- _To do_
Once you reach the line containing "a byte offset." in the data below, restate each line word for word up to and including the one containing "new gate in".

- _Provided data_

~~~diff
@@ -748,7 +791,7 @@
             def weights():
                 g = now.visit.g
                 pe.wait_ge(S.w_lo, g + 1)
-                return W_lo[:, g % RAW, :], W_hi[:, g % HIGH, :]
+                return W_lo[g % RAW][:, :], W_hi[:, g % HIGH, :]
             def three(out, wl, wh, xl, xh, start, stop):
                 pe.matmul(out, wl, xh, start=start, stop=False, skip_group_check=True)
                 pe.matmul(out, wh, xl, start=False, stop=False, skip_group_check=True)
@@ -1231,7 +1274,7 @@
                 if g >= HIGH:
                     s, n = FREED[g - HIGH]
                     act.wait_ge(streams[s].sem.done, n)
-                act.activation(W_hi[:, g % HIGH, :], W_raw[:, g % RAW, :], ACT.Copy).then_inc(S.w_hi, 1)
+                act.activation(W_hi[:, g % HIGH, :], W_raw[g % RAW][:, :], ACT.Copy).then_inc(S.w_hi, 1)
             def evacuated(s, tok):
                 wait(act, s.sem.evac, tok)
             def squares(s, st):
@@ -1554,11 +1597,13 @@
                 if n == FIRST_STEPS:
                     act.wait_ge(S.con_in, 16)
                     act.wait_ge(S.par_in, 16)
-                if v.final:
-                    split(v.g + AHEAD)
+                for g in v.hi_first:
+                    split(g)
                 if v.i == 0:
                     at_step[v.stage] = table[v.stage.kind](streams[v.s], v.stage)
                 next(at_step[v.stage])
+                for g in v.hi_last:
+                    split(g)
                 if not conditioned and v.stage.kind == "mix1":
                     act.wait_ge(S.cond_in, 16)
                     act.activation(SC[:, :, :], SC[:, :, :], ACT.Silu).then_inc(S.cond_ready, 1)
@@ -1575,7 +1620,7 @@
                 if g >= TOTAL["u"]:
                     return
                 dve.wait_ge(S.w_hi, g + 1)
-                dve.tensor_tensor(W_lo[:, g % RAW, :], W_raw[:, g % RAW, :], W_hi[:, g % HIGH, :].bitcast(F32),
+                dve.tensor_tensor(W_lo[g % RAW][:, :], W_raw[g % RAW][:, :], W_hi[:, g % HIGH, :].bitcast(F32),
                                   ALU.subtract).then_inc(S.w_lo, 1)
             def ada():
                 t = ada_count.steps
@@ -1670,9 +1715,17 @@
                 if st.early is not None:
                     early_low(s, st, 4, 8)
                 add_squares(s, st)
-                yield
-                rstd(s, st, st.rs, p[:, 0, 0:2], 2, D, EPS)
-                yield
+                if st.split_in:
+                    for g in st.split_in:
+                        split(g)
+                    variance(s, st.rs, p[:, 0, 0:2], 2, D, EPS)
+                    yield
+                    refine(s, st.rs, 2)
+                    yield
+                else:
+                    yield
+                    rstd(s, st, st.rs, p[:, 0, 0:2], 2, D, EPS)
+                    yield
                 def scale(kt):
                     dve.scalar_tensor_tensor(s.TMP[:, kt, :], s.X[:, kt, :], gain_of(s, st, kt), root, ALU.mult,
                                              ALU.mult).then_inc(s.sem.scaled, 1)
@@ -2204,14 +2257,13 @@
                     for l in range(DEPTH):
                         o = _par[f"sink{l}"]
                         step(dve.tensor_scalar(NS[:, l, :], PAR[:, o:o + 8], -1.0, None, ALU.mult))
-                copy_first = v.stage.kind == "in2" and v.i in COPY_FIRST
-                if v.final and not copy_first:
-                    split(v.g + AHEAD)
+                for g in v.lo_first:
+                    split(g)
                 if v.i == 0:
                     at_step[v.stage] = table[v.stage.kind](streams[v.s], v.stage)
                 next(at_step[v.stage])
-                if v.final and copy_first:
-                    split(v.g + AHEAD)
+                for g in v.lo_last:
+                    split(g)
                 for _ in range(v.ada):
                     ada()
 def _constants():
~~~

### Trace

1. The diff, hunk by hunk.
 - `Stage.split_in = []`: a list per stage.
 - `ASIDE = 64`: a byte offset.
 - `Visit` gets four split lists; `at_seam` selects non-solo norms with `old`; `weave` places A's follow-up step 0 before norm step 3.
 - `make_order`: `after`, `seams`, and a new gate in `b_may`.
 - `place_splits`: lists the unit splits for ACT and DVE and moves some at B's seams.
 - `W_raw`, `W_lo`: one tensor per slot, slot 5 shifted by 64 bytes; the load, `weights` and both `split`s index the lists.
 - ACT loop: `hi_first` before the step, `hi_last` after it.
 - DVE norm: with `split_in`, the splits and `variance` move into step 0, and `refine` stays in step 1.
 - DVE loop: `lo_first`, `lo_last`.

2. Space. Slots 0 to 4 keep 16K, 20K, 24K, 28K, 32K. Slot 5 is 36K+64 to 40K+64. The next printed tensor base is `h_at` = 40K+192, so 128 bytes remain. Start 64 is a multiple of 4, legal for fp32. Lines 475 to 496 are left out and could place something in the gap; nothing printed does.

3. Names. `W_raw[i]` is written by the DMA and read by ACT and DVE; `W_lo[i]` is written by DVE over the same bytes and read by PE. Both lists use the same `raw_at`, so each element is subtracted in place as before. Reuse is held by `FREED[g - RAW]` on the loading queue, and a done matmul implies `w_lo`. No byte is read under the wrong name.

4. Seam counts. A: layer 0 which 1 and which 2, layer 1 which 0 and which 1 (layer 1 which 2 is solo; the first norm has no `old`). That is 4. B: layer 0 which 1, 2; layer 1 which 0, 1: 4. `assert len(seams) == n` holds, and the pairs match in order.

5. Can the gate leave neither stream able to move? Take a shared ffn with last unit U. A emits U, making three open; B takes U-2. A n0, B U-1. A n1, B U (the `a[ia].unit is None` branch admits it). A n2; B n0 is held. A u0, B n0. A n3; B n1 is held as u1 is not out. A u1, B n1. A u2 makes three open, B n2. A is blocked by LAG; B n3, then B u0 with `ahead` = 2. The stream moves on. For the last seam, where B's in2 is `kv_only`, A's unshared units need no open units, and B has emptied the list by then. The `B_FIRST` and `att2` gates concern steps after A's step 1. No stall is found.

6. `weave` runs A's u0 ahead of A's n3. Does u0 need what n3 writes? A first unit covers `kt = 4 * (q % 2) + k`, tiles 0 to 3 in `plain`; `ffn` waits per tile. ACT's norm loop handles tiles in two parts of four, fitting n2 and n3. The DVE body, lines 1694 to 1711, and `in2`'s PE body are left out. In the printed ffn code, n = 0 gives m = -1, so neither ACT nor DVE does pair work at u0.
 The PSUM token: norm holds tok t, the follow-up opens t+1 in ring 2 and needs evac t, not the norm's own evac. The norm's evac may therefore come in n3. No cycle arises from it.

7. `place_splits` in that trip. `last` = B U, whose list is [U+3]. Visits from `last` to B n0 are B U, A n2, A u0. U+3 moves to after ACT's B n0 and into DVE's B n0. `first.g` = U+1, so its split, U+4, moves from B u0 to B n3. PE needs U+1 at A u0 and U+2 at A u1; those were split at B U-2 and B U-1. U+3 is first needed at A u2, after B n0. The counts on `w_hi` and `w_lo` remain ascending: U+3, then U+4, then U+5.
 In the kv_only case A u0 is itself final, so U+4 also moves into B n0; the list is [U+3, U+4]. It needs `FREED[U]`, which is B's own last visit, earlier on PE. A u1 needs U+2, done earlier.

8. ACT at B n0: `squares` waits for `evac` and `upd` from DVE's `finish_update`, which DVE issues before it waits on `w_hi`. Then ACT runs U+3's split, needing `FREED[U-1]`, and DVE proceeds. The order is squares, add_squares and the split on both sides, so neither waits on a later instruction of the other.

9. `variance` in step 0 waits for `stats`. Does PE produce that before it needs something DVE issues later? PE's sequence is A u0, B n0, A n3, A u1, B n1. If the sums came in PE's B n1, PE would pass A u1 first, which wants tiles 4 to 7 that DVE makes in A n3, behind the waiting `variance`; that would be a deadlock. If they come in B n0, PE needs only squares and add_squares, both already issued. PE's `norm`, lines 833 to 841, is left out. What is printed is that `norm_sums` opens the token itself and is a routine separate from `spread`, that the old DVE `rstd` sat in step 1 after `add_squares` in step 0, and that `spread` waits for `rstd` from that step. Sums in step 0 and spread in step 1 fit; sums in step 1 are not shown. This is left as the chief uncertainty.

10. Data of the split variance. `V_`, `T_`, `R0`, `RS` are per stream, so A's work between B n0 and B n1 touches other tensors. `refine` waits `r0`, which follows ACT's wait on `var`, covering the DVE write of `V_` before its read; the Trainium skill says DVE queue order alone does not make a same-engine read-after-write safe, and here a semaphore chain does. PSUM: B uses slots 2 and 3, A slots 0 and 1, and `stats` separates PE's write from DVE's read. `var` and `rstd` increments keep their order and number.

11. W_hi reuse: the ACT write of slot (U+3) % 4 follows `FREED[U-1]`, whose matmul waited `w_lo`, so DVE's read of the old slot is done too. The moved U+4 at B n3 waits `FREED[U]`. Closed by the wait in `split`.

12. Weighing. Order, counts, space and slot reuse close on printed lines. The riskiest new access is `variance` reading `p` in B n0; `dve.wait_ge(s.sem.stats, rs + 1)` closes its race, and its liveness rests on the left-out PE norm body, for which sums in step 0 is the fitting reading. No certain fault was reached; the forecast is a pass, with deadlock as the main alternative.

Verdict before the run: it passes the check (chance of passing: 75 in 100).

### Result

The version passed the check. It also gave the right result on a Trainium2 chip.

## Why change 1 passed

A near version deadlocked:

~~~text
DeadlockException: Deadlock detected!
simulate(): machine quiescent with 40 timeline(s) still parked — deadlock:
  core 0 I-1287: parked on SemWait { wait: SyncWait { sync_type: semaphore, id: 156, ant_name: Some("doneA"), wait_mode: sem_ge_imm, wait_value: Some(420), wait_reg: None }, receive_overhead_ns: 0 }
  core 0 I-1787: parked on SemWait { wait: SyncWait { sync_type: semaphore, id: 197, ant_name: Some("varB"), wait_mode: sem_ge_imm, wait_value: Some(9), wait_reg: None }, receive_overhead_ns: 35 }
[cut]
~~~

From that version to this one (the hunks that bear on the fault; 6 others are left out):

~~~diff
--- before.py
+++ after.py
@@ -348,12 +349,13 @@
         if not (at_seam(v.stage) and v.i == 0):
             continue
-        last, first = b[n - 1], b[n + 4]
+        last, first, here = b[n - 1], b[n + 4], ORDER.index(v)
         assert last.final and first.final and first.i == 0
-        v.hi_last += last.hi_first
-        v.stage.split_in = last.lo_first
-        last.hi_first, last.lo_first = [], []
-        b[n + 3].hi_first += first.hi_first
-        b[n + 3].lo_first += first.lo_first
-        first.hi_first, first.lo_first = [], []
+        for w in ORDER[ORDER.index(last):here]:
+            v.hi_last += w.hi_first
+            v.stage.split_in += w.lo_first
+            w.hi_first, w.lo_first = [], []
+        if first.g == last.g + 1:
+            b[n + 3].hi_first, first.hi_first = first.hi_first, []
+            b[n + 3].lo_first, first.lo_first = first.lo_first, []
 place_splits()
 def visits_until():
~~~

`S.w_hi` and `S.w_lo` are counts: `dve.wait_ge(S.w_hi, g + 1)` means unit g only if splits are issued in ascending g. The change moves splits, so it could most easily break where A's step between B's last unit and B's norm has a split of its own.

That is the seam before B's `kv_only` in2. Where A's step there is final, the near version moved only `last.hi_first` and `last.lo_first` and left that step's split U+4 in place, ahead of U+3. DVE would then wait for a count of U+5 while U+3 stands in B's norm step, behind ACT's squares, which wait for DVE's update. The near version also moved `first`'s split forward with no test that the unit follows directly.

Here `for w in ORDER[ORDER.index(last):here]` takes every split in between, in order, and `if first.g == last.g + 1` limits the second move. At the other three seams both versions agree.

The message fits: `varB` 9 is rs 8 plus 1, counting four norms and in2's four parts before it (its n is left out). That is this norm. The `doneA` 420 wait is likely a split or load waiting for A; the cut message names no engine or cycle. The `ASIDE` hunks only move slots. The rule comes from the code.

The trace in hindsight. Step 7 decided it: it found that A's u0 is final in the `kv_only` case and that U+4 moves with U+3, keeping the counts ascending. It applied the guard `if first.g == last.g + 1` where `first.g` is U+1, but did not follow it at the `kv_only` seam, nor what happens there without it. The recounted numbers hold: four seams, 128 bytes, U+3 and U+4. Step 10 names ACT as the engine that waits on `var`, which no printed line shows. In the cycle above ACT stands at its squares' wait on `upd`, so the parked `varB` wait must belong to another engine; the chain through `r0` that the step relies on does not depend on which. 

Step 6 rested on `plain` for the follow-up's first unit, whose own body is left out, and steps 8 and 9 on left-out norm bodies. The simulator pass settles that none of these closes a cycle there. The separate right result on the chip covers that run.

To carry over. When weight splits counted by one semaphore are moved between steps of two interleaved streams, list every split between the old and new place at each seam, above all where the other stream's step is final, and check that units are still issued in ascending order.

- _Response_
 - `ASIDE = 64`: a byte offset.
 - `Visit` gets four split lists; `at_seam` selects non-solo norms with `old`; `weave` places A's follow-up step 0 before norm step 3.
 - `make_order`: `after`, `seams`, and a new gate in `b_may`.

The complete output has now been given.